■ Required work ■
Find every line in the records that holds the string "after". Copy each one.

Extracted records: Begin

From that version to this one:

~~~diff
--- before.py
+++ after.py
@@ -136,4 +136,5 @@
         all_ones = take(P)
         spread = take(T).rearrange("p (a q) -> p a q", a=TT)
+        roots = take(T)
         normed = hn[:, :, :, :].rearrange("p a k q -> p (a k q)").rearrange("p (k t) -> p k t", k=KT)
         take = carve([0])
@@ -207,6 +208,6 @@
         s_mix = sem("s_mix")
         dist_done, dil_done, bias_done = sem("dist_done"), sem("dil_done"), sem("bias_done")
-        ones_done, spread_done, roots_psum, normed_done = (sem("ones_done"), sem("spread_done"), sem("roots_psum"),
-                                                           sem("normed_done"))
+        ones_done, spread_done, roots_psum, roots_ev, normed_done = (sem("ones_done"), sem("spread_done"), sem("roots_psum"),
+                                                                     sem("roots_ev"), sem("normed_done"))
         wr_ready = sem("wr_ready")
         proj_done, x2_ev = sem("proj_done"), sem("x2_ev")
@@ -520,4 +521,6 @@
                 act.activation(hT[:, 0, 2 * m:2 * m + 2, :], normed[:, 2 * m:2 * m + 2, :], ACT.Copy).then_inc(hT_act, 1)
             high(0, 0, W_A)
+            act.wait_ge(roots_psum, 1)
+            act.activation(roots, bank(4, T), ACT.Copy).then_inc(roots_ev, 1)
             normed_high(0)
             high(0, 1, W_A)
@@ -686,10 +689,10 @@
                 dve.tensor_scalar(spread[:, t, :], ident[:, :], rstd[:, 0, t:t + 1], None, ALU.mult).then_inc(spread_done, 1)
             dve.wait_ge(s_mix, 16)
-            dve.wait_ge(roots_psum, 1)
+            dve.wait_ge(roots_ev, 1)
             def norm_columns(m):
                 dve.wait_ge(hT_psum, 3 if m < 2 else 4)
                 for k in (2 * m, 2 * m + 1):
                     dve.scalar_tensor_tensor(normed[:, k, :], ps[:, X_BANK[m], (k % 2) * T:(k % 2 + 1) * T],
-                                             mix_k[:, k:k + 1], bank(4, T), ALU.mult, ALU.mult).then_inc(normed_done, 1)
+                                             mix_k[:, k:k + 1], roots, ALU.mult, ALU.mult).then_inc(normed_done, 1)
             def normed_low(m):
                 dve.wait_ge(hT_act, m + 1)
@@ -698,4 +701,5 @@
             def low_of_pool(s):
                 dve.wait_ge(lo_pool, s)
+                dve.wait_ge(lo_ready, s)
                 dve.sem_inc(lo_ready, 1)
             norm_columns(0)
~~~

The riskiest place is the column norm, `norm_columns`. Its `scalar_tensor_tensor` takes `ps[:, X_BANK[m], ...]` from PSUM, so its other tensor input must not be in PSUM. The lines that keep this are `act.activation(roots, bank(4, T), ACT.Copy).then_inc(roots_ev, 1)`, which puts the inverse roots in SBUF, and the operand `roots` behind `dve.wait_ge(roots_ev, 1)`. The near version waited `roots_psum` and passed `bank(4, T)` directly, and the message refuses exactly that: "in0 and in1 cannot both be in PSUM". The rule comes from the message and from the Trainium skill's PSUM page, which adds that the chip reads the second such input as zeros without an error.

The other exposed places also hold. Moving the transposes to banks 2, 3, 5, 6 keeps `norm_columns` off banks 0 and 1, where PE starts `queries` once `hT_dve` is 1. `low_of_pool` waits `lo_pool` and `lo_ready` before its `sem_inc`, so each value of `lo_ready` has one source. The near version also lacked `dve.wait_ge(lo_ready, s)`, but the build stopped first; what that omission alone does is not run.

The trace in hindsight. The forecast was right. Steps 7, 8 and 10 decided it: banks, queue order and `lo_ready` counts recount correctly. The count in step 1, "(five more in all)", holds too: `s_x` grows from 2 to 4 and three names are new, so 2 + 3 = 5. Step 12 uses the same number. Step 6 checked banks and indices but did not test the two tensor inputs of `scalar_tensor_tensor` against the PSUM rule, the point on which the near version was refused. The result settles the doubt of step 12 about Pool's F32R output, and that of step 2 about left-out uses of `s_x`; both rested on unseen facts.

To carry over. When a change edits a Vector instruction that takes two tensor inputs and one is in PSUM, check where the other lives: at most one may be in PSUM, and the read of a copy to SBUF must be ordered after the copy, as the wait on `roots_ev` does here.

Extracted records: End

■ Output for this task ■
+++ after.py
To carry over. When a change edits a Vector instruction that takes two tensor inputs and one is in PSUM, check where the other lives: at most one may be in PSUM, and the read of a copy to SBUF must be ordered after the copy, as the wait on `roots_ev` does here.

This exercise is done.